** Supplied data follows **

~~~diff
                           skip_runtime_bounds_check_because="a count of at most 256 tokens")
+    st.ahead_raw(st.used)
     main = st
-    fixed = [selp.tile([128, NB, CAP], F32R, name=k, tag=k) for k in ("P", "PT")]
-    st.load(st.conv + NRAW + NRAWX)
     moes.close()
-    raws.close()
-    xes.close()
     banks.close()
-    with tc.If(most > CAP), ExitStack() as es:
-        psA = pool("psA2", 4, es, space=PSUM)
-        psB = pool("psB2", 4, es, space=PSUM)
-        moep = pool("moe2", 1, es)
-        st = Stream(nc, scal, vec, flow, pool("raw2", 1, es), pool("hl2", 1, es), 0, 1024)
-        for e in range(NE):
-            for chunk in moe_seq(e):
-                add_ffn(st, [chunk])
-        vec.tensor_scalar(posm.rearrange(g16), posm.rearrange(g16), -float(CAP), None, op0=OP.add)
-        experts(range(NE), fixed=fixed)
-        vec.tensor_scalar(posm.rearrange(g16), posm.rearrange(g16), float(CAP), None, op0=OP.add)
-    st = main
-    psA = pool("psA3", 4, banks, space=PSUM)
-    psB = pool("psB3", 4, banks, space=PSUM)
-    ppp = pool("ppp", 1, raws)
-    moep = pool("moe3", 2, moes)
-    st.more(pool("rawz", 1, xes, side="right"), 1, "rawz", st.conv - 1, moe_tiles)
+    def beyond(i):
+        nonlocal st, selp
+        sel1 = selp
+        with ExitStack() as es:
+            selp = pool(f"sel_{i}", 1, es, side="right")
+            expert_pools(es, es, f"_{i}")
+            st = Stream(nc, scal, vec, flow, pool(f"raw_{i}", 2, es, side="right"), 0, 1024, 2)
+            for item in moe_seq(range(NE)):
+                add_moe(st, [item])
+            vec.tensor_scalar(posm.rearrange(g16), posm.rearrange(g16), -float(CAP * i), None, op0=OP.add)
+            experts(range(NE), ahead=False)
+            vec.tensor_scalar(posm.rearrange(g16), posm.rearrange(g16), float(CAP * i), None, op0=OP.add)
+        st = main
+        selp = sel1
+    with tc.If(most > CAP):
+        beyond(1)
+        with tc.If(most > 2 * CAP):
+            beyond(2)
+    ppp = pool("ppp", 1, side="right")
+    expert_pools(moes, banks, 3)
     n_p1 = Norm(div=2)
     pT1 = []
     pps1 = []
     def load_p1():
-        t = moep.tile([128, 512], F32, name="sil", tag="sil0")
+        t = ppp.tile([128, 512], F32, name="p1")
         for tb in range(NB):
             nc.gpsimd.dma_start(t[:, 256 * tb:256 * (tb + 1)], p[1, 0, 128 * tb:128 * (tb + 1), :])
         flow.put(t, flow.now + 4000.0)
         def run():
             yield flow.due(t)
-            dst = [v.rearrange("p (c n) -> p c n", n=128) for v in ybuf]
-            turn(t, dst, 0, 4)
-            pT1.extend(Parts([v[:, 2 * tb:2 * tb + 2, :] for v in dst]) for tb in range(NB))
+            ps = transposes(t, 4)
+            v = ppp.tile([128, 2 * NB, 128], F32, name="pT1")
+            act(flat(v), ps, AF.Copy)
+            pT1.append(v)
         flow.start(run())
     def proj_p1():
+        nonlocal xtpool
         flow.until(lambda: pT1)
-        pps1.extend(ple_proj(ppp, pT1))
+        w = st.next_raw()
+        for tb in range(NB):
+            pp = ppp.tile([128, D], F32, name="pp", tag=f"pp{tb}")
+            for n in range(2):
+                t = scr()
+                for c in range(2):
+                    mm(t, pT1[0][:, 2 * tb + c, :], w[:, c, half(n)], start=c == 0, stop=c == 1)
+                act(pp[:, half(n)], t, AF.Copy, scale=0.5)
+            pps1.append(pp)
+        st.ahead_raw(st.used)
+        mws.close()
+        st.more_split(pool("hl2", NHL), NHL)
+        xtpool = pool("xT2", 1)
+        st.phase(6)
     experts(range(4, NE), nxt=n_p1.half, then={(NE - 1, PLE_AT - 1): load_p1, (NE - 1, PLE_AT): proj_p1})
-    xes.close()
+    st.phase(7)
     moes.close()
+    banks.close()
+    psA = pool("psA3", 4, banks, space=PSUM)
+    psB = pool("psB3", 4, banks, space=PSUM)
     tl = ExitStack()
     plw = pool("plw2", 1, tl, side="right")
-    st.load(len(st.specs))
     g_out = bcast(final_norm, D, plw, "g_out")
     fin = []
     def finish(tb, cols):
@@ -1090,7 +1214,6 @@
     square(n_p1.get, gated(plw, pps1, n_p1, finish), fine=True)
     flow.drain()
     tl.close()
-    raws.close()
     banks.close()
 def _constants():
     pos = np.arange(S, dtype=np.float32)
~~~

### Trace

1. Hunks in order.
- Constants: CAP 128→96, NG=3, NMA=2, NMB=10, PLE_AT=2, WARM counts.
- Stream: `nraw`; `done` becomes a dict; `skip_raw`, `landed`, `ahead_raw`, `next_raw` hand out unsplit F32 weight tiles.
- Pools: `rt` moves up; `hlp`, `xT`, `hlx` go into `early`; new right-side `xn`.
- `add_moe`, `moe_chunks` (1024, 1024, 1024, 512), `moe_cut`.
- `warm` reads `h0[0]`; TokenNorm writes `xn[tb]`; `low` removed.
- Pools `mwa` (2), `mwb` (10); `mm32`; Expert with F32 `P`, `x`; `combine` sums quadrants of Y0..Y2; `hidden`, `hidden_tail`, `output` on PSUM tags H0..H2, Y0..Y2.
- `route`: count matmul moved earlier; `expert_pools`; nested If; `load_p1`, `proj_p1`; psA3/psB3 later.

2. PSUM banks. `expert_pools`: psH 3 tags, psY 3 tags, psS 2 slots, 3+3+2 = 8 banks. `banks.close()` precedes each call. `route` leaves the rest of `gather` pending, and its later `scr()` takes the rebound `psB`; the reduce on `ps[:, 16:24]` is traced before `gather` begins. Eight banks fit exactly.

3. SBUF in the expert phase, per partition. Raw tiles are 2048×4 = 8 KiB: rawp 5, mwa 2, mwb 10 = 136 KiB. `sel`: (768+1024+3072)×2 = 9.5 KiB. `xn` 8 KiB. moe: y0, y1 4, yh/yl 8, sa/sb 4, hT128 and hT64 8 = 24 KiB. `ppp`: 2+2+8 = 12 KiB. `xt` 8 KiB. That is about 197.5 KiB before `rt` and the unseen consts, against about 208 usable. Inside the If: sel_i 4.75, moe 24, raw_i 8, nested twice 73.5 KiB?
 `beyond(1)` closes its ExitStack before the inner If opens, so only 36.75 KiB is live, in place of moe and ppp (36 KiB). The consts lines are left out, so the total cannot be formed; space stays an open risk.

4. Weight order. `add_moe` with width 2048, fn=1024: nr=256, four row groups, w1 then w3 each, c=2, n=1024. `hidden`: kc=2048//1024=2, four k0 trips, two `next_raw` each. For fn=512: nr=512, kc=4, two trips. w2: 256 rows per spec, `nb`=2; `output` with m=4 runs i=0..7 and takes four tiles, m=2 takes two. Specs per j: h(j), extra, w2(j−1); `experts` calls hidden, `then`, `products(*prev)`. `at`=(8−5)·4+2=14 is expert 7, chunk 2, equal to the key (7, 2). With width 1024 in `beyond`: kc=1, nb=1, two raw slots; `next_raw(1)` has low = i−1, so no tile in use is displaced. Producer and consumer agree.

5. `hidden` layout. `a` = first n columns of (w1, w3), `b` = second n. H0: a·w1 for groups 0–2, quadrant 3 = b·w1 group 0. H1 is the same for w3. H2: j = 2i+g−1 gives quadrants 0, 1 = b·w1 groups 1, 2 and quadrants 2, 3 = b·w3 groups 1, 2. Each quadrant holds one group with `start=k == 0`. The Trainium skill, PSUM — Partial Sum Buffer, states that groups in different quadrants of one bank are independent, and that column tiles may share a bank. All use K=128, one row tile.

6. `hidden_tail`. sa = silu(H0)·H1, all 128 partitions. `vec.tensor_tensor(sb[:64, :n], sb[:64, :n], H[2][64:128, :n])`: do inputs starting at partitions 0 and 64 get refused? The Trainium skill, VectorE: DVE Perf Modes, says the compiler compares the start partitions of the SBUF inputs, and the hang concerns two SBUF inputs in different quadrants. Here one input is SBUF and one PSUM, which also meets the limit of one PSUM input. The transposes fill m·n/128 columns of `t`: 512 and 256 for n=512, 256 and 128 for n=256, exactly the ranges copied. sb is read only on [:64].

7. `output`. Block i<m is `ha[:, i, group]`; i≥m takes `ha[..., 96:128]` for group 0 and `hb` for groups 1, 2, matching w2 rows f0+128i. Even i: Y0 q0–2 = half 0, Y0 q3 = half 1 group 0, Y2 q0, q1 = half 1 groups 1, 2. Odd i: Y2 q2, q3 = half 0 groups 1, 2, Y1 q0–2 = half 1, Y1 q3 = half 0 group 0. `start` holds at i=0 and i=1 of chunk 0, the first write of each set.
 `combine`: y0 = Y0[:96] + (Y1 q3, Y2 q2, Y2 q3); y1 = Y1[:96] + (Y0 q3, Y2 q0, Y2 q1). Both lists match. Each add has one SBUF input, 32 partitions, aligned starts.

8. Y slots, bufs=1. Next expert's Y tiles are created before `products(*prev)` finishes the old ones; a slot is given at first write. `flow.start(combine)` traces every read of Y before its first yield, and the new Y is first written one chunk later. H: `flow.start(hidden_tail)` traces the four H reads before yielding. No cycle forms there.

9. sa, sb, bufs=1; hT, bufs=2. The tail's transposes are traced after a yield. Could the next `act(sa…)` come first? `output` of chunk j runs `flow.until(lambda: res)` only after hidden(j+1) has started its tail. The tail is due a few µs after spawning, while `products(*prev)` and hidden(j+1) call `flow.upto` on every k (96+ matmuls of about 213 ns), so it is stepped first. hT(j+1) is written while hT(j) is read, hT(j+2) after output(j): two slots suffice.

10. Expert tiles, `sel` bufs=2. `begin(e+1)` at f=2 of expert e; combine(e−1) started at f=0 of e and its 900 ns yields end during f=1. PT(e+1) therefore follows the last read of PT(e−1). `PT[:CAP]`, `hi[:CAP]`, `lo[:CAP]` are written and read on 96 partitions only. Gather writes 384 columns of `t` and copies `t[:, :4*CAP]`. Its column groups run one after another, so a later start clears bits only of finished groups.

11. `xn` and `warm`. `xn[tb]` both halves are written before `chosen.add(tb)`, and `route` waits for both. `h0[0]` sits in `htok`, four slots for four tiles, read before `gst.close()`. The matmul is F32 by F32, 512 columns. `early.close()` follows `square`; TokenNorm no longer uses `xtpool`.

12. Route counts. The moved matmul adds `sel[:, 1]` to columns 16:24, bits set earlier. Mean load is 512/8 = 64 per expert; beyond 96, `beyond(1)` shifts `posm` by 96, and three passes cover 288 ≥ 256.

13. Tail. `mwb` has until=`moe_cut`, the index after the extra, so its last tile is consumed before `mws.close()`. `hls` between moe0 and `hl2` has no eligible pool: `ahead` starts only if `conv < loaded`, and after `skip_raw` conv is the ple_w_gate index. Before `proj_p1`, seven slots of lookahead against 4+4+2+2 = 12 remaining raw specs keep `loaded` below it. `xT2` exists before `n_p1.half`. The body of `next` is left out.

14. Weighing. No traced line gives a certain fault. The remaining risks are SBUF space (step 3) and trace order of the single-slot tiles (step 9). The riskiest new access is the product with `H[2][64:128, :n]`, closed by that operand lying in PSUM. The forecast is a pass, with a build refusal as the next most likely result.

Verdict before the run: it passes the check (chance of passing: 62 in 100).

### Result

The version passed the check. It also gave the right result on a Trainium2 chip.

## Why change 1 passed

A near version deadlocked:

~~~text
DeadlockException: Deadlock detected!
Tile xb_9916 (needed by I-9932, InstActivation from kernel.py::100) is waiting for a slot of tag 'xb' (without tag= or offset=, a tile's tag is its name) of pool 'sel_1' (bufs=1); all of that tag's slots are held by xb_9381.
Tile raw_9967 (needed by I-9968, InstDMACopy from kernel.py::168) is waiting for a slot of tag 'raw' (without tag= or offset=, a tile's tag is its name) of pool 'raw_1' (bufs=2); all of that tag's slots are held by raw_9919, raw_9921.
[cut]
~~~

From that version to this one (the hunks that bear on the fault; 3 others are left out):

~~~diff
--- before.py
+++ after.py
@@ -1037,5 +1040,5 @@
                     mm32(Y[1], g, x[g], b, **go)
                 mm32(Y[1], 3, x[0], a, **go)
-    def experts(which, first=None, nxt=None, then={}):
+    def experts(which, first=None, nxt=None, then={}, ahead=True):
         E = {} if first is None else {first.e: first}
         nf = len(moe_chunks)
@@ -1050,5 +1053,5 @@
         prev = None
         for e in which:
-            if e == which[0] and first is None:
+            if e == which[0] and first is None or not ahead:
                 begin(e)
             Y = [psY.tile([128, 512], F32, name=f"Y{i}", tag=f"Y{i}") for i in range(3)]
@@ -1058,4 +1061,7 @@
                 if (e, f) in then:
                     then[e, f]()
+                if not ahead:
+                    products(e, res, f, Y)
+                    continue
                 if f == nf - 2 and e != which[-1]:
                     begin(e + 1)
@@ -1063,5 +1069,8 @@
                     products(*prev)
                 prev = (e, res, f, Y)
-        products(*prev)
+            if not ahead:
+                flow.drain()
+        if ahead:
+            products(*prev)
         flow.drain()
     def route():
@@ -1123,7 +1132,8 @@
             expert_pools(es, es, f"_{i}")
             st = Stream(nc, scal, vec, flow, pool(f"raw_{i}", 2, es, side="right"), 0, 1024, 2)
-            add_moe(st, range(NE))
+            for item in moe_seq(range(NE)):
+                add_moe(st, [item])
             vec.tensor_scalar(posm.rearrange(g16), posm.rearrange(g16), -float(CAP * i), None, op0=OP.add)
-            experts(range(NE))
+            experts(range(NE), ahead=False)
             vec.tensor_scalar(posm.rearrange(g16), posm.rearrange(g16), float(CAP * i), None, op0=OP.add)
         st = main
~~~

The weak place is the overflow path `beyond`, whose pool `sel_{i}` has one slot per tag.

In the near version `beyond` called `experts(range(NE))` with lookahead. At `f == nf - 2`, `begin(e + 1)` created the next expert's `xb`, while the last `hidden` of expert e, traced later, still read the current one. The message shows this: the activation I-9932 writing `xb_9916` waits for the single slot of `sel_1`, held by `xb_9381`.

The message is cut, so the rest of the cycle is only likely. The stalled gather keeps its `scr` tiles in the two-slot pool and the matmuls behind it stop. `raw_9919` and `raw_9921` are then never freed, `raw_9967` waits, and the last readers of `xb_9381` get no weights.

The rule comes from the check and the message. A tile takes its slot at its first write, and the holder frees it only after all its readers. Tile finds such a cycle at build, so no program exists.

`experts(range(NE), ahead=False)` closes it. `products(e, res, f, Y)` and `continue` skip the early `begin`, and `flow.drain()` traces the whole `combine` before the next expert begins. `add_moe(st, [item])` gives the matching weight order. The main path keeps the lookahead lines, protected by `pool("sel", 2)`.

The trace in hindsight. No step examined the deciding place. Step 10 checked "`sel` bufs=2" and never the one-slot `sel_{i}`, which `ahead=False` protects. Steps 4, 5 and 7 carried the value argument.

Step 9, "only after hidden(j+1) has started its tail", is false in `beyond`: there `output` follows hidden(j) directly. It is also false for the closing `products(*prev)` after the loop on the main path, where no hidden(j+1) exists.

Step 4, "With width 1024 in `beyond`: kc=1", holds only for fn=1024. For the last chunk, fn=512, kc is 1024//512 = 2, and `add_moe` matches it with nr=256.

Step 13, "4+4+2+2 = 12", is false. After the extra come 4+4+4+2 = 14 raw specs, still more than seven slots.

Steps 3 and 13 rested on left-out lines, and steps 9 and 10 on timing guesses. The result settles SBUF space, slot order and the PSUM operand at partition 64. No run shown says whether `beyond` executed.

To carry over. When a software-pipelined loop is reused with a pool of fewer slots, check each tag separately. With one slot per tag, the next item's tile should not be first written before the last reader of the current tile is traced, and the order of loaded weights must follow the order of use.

** End of Supplied data **

### Exercise directions:
In your answer, include only the lines above starting at the line that holds "1. Hunks in order." and ending at the line that holds "3. SBUF in the", copied exactly.

### Response:
1. Hunks in order.
- Constants: CAP 128→96, NG=3, NMA=2, NMB=10, PLE_AT=2, WARM counts.
- Stream: `nraw`; `done` becomes a dict; `skip_raw`, `landed`, `ahead_raw`, `next_raw` hand out unsplit F32 weight tiles.
- Pools: `rt` moves up; `hlp`, `xT`, `hlx` go into `early`; new right-side `xn`.
- `add_moe`, `moe_chunks` (1024, 1024, 1024, 512), `moe_cut`.
- `warm` reads `h0[0]`; TokenNorm writes `xn[tb]`; `low` removed.
- Pools `mwa` (2), `mwb` (10); `mm32`; Expert with F32 `P`, `x`; `combine` sums quadrants of Y0..Y2; `hidden`, `hidden_tail`, `output` on PSUM tags H0..H2, Y0..Y2.
- `route`: count matmul moved earlier; `expert_pools`; nested If; `load_p1`, `proj_p1`; psA3/psB3 later.

2. PSUM banks. `expert_pools`: psH 3 tags, psY 3 tags, psS 2 slots, 3+3+2 = 8 banks. `banks.close()` precedes each call. `route` leaves the rest of `gather` pending, and its later `scr()` takes the rebound `psB`; the reduce on `ps[:, 16:24]` is traced before `gather` begins. Eight banks fit exactly.

3. SBUF in the expert phase, per partition. Raw tiles are 2048×4 = 8 KiB: rawp 5, mwa 2, mwb 10 = 136 KiB. `sel`: (768+1024+3072)×2 = 9.5 KiB. `xn` 8 KiB. moe: y0, y1 4, yh/yl 8, sa/sb 4, hT128 and hT64 8 = 24 KiB. `ppp`: 2+2+8 = 12 KiB. `xt` 8 KiB. That is about 197.5 KiB before `rt` and the unseen consts, against about 208 usable. Inside the If: sel_i 4.75, moe 24, raw_i 8, nested twice 73.5 KiB?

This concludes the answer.